PROBLEM DETAILS:
Lines from the line with "in place of" to the line with "copy move to A." in the entries below, and only those, must be output exactly, with both ends included.

EXTRACTED RECORDS:
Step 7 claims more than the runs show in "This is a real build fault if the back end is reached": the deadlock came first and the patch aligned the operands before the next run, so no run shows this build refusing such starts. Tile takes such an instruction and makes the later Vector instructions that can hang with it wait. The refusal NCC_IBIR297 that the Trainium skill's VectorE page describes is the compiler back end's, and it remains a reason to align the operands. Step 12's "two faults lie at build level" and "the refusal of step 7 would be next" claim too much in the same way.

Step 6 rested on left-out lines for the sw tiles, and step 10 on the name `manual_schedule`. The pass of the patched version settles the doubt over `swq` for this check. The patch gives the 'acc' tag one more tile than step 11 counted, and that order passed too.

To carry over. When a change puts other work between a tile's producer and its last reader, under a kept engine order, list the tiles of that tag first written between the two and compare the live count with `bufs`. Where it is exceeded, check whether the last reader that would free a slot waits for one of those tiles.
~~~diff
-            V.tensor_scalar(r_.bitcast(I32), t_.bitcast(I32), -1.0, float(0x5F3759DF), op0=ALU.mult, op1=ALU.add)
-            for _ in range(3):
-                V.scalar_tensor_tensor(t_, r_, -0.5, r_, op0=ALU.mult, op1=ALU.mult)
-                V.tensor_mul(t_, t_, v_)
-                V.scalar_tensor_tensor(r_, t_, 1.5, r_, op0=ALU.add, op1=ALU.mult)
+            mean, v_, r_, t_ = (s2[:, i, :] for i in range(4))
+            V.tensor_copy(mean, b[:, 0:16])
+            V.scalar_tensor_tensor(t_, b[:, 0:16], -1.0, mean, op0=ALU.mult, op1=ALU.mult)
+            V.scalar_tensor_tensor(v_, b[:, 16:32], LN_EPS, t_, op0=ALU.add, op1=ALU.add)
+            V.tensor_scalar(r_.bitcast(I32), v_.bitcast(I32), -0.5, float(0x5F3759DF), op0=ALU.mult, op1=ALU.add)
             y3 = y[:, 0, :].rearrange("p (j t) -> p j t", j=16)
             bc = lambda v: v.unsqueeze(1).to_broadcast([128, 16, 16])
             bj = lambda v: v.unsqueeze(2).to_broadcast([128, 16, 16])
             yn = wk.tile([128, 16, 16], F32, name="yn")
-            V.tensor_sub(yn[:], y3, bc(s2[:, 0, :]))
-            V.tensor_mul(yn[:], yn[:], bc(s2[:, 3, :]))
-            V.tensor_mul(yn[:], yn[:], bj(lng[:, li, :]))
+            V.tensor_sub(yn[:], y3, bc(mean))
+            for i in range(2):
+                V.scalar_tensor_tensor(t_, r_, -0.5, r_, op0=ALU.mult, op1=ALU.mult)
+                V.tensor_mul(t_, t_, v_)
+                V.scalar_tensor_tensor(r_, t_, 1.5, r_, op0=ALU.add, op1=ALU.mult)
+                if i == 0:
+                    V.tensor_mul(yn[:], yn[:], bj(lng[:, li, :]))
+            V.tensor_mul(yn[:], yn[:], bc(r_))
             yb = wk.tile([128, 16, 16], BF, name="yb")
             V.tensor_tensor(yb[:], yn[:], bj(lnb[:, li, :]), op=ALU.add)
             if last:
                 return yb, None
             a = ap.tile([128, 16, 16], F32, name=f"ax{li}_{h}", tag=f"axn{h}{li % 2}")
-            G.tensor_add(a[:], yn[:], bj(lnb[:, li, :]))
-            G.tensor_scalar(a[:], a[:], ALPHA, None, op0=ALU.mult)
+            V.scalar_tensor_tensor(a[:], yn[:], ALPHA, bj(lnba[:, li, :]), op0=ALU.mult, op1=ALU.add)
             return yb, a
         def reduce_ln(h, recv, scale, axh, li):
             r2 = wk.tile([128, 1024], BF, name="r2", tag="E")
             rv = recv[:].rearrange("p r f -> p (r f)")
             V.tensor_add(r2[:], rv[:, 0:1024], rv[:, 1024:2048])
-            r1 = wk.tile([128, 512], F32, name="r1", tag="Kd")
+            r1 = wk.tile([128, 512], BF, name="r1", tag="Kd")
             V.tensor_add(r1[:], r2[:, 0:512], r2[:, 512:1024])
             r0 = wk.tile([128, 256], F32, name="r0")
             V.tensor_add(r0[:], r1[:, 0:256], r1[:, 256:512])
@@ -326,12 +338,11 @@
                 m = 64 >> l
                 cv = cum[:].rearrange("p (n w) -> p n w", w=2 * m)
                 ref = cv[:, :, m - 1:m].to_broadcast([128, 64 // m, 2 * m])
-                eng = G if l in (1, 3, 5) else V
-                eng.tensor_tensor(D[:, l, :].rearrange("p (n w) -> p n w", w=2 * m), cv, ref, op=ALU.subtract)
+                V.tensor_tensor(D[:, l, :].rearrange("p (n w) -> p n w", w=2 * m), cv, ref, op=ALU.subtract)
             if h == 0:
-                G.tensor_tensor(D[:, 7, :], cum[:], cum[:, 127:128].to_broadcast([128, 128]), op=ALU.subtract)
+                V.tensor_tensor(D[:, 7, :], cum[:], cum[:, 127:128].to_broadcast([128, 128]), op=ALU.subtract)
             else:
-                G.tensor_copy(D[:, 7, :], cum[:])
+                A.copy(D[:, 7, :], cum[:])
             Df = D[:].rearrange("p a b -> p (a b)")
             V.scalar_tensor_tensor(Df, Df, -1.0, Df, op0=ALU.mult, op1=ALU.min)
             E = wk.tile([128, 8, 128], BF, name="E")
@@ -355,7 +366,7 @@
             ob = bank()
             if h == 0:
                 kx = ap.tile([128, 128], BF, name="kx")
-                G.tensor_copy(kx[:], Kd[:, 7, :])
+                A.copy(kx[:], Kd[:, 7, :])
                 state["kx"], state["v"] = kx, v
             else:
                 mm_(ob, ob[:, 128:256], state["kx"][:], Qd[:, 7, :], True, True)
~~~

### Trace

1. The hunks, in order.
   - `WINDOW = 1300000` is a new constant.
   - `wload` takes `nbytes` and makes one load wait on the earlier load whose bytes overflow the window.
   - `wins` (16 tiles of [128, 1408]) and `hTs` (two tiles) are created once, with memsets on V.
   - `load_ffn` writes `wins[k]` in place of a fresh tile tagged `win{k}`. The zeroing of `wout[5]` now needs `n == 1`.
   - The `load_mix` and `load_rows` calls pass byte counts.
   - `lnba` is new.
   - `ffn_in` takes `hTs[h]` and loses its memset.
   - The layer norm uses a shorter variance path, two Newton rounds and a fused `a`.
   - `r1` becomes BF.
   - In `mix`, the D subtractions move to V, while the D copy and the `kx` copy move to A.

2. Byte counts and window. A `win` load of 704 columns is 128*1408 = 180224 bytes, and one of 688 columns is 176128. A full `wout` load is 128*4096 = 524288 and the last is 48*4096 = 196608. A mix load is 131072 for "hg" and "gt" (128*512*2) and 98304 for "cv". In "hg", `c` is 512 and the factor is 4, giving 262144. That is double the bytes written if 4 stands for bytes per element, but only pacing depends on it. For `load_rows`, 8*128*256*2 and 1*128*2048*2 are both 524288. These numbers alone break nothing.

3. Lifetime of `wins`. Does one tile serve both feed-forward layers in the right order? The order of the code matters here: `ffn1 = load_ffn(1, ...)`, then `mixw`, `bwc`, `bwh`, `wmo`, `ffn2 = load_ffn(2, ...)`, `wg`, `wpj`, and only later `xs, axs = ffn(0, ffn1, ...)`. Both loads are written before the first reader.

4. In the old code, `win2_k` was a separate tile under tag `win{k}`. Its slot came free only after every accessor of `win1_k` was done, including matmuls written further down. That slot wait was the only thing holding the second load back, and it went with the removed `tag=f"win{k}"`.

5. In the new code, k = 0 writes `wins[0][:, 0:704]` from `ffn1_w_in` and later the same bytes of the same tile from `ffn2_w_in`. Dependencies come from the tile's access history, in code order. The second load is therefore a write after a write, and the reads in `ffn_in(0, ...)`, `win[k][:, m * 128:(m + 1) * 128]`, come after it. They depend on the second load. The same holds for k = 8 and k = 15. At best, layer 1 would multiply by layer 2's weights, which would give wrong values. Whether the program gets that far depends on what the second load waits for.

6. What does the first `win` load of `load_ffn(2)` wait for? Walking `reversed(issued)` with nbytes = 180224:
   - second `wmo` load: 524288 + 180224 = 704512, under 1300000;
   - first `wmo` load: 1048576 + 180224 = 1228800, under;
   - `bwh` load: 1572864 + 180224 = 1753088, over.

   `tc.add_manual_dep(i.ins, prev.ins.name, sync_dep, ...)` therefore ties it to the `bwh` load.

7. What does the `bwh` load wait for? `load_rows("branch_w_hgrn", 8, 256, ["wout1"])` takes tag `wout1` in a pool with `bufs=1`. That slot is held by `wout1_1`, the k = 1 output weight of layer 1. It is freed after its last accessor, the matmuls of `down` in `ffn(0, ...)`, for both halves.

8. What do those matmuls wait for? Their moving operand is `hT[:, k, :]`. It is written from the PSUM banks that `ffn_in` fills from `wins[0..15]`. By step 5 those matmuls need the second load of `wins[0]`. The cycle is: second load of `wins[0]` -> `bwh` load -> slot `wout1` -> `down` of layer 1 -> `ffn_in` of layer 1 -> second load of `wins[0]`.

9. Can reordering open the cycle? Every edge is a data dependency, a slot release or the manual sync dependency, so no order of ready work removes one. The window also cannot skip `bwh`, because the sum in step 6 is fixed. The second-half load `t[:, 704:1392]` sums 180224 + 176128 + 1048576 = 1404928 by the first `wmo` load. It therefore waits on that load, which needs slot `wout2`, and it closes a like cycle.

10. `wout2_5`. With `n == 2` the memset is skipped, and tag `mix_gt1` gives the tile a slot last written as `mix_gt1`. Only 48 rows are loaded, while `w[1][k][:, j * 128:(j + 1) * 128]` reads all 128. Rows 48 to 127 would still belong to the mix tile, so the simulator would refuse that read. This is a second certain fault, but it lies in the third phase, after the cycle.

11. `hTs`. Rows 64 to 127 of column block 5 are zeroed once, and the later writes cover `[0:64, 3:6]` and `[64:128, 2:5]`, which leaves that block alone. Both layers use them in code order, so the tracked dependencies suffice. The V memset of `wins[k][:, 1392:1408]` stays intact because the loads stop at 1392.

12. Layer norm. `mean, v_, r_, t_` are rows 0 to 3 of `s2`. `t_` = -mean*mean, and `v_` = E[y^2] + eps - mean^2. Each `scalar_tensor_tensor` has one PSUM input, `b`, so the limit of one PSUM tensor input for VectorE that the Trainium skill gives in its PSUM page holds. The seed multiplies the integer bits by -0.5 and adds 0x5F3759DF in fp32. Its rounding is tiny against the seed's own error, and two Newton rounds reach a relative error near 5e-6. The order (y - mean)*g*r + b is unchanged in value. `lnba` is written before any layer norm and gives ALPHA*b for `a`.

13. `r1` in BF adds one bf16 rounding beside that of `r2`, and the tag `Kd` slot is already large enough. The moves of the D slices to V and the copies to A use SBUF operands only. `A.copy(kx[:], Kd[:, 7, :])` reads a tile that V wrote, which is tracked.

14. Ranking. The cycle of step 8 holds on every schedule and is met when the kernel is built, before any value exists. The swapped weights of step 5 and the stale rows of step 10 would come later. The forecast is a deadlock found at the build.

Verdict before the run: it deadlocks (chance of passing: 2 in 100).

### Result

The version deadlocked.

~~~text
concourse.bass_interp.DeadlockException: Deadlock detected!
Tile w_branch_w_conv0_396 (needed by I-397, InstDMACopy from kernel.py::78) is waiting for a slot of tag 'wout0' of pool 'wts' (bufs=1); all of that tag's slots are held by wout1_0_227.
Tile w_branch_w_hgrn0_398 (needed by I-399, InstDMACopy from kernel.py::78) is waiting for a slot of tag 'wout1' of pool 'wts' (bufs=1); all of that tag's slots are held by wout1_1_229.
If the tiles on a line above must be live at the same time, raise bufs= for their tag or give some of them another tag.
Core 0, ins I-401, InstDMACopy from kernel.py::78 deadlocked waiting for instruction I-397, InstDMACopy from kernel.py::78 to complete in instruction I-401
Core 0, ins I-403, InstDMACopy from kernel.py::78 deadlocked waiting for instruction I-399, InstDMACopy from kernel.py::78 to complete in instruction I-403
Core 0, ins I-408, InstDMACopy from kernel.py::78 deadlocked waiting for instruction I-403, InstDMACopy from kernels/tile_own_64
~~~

OUTPUT FOR THIS EXERCISE:
   - `load_ffn` writes `wins[k]` in place of a fresh tile tagged `win{k}`. The zeroing of `wout[5]` now needs `n == 1`.
   - The `load_mix` and `load_rows` calls pass byte counts.
   - `lnba` is new.
   - `ffn_in` takes `hTs[h]` and loses its memset.
   - The layer norm uses a shorter variance path, two Newton rounds and a fused `a`.
   - `r1` becomes BF.
   - In `mix`, the D subtractions move to V, while the D copy and the `kx` copy move to A.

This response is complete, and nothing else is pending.